Copy out each line of the data that contains "None".

[[ GIVEN RECORDS, beginning ]]

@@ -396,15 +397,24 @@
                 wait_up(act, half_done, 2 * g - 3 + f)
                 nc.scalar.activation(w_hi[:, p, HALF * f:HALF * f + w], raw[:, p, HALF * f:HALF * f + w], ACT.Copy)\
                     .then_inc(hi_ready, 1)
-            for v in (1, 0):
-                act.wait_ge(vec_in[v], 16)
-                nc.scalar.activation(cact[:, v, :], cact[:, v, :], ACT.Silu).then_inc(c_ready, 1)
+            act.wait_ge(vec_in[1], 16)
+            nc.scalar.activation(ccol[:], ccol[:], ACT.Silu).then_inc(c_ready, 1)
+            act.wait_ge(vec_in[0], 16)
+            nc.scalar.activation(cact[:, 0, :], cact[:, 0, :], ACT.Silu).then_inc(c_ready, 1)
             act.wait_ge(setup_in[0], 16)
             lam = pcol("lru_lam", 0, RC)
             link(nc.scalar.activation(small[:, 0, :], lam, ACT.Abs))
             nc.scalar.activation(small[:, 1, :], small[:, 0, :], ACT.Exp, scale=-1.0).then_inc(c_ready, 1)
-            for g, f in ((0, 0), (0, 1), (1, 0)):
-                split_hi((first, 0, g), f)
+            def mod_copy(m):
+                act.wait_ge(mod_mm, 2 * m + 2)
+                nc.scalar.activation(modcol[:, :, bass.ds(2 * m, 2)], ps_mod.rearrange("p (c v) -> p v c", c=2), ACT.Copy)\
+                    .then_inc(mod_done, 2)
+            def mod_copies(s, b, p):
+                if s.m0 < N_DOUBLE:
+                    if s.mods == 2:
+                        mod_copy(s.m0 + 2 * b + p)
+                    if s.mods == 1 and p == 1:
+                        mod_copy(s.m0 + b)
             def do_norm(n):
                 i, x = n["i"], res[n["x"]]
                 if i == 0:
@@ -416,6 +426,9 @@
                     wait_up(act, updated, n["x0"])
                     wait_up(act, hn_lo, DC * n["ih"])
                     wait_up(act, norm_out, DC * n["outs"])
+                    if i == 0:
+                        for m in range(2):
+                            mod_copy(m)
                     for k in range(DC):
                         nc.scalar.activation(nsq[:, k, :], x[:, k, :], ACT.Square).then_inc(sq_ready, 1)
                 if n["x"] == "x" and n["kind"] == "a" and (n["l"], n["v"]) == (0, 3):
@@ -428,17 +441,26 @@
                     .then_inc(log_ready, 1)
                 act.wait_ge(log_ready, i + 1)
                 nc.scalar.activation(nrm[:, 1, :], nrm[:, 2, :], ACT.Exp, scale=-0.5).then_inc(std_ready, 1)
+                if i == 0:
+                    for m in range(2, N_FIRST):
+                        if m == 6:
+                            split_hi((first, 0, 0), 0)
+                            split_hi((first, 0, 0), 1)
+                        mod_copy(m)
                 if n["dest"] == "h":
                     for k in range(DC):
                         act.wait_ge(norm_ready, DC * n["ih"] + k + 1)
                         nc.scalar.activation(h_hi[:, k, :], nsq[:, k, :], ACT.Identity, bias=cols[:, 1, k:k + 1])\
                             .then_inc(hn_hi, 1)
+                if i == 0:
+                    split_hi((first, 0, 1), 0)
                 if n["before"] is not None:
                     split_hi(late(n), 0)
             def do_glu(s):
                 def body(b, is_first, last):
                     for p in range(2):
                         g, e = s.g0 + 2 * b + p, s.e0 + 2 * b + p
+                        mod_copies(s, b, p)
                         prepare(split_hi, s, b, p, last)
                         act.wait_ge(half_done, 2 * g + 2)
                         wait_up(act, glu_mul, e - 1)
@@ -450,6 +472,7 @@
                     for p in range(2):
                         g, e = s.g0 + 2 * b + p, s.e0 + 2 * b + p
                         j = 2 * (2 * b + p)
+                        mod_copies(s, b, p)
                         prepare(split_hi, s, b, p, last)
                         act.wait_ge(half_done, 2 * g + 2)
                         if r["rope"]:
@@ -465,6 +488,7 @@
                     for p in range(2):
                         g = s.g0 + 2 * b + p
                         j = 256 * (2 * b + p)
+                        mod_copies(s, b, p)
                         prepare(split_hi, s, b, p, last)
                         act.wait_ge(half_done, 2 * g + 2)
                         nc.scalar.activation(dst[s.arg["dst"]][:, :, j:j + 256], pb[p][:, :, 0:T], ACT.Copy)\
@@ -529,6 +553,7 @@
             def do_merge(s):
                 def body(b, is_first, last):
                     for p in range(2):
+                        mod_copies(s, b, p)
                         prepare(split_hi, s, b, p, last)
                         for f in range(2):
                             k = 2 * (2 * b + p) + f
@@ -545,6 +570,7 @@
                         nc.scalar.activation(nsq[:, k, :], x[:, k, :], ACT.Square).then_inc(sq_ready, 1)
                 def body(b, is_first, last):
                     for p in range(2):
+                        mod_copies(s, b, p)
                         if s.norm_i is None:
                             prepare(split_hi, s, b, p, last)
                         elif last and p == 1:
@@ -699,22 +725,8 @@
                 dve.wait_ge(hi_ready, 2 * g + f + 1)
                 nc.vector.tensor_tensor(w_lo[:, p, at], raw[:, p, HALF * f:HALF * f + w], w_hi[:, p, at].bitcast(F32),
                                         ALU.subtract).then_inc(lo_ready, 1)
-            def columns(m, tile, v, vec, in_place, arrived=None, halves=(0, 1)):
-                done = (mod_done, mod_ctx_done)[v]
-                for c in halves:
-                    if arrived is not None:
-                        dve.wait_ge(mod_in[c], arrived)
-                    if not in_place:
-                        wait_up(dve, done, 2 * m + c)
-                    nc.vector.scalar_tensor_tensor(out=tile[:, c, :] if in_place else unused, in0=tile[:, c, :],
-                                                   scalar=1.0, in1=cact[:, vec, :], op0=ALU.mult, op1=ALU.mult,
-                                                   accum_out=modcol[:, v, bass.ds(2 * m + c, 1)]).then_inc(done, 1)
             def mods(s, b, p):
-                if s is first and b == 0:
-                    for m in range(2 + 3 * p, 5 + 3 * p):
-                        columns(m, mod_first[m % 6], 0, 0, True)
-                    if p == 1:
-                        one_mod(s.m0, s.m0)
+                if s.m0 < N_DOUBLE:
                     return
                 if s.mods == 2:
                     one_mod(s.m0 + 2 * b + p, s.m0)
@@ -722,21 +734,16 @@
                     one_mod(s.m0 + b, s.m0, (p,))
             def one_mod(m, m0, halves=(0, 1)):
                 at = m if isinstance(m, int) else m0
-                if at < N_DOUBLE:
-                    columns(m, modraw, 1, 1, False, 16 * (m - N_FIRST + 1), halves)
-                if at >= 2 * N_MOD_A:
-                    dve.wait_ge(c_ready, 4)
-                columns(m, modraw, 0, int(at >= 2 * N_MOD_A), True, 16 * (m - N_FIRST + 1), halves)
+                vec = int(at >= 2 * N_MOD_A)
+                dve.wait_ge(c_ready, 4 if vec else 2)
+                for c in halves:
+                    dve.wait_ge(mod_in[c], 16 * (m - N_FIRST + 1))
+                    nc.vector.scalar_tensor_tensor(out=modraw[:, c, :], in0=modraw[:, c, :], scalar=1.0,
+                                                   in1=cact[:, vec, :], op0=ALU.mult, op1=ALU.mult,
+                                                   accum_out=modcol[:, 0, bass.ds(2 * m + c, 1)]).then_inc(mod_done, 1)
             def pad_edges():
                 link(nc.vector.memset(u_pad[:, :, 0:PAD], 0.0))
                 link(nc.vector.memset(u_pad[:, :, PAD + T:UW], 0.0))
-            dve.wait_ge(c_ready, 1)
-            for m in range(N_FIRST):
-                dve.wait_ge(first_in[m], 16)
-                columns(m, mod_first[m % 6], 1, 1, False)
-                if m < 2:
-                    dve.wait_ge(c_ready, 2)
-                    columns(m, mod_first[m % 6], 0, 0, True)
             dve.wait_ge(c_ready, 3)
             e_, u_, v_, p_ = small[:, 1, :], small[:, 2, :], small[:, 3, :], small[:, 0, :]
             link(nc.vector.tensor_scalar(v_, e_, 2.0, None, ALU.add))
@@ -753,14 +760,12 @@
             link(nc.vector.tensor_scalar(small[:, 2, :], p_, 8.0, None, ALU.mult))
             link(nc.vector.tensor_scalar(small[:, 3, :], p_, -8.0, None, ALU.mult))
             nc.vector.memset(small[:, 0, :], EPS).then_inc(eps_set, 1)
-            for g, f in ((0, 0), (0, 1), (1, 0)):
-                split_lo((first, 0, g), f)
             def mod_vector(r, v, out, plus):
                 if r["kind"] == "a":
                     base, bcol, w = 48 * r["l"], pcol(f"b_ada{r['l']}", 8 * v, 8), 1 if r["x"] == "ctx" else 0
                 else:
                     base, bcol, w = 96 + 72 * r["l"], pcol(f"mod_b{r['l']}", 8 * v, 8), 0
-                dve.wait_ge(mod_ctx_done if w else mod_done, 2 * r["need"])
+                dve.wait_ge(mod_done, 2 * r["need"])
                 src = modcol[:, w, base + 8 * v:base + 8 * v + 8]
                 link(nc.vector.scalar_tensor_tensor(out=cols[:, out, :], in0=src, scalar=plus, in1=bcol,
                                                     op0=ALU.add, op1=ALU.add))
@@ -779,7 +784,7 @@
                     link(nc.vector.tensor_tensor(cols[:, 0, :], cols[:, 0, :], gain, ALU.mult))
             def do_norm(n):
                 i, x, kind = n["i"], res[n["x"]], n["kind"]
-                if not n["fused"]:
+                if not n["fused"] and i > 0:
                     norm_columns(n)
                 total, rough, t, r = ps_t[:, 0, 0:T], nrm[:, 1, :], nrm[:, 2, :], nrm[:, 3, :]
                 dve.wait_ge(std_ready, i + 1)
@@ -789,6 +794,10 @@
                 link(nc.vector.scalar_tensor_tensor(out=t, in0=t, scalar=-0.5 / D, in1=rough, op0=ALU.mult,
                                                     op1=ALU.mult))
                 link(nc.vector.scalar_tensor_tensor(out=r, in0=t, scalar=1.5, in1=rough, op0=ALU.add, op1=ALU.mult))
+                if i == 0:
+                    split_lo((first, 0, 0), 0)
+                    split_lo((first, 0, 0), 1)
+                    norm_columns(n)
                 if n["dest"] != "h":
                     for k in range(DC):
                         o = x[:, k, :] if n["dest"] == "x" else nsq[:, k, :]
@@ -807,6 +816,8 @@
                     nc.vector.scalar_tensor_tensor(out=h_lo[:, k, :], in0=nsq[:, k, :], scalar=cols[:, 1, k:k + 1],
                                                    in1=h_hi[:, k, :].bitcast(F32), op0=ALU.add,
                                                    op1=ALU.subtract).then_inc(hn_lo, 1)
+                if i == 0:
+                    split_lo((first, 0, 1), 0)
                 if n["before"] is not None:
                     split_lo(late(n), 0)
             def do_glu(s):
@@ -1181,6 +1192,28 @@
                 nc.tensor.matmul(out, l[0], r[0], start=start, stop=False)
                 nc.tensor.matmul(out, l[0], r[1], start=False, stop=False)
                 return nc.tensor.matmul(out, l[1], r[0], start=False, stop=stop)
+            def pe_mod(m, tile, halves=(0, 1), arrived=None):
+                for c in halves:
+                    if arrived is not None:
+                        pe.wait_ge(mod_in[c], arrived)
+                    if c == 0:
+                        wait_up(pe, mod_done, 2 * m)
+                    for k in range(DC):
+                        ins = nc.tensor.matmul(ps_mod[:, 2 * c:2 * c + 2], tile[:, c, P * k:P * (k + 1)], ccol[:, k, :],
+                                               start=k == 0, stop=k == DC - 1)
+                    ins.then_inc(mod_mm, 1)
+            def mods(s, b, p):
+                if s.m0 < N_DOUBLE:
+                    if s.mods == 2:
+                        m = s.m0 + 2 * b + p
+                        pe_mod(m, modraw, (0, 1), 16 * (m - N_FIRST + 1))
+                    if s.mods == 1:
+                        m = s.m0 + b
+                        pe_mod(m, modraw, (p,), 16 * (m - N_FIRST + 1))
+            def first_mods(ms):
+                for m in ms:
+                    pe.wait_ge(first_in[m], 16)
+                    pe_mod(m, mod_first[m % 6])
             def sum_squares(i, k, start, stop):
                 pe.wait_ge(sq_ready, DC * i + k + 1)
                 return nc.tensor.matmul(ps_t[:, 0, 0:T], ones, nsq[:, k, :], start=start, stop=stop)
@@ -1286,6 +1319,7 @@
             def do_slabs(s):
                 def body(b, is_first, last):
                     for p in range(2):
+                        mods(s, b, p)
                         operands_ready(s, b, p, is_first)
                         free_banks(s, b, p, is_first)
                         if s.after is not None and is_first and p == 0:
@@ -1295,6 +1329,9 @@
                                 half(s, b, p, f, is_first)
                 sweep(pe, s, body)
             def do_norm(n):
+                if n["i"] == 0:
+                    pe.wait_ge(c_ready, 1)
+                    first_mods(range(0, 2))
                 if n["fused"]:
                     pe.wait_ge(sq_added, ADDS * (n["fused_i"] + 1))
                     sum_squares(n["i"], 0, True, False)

[[ GIVEN RECORDS, end ]]
[[ GIVEN RECORDS, beginning ]]

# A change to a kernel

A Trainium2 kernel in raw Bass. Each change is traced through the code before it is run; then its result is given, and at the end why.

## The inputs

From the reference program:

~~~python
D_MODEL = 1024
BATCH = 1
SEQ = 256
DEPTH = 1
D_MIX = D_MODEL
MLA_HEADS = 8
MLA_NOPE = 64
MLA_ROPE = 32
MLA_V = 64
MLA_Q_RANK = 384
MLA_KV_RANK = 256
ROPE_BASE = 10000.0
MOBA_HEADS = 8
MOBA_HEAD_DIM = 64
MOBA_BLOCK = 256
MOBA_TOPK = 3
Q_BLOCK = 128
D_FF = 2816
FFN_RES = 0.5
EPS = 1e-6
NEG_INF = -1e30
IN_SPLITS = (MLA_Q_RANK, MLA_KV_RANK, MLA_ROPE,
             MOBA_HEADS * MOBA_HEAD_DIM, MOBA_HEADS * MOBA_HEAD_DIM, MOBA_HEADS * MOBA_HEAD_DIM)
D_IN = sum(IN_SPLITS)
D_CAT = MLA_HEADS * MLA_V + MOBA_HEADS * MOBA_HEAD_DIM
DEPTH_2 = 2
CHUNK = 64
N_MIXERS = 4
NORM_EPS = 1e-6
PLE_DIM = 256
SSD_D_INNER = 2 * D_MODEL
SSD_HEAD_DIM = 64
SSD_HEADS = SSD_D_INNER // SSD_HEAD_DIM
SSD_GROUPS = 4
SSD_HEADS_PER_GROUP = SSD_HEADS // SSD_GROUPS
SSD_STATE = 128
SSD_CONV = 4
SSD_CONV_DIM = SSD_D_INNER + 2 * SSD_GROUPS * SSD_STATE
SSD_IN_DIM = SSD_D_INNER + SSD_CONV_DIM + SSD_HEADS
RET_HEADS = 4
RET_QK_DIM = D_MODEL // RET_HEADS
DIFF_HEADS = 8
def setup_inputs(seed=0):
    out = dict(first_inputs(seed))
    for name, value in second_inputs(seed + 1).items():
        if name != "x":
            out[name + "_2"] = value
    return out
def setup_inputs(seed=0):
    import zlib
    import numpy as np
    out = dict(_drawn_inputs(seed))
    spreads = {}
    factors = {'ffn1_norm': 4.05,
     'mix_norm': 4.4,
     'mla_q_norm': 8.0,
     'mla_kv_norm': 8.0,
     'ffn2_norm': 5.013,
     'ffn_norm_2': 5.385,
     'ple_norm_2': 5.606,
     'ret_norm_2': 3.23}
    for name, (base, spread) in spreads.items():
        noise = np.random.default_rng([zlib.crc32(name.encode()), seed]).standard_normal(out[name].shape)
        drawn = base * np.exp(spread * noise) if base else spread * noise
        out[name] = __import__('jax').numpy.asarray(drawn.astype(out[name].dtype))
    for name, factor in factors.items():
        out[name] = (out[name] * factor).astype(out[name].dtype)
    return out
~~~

[[ GIVEN RECORDS, end ]]

TASK RESPONSE:
                 if n["before"] is not None:
                         if s.norm_i is None:
-            def columns(m, tile, v, vec, in_place, arrived=None, halves=(0, 1)):
-                    if arrived is not None:
             link(nc.vector.tensor_scalar(v_, e_, 2.0, None, ALU.add))
             link(nc.vector.tensor_scalar(small[:, 2, :], p_, 8.0, None, ALU.mult))
             link(nc.vector.tensor_scalar(small[:, 3, :], p_, -8.0, None, ALU.mult))
                 if n["before"] is not None:
+            def pe_mod(m, tile, halves=(0, 1), arrived=None):
+                    if arrived is not None:
                         if s.after is not None and is_first and p == 0:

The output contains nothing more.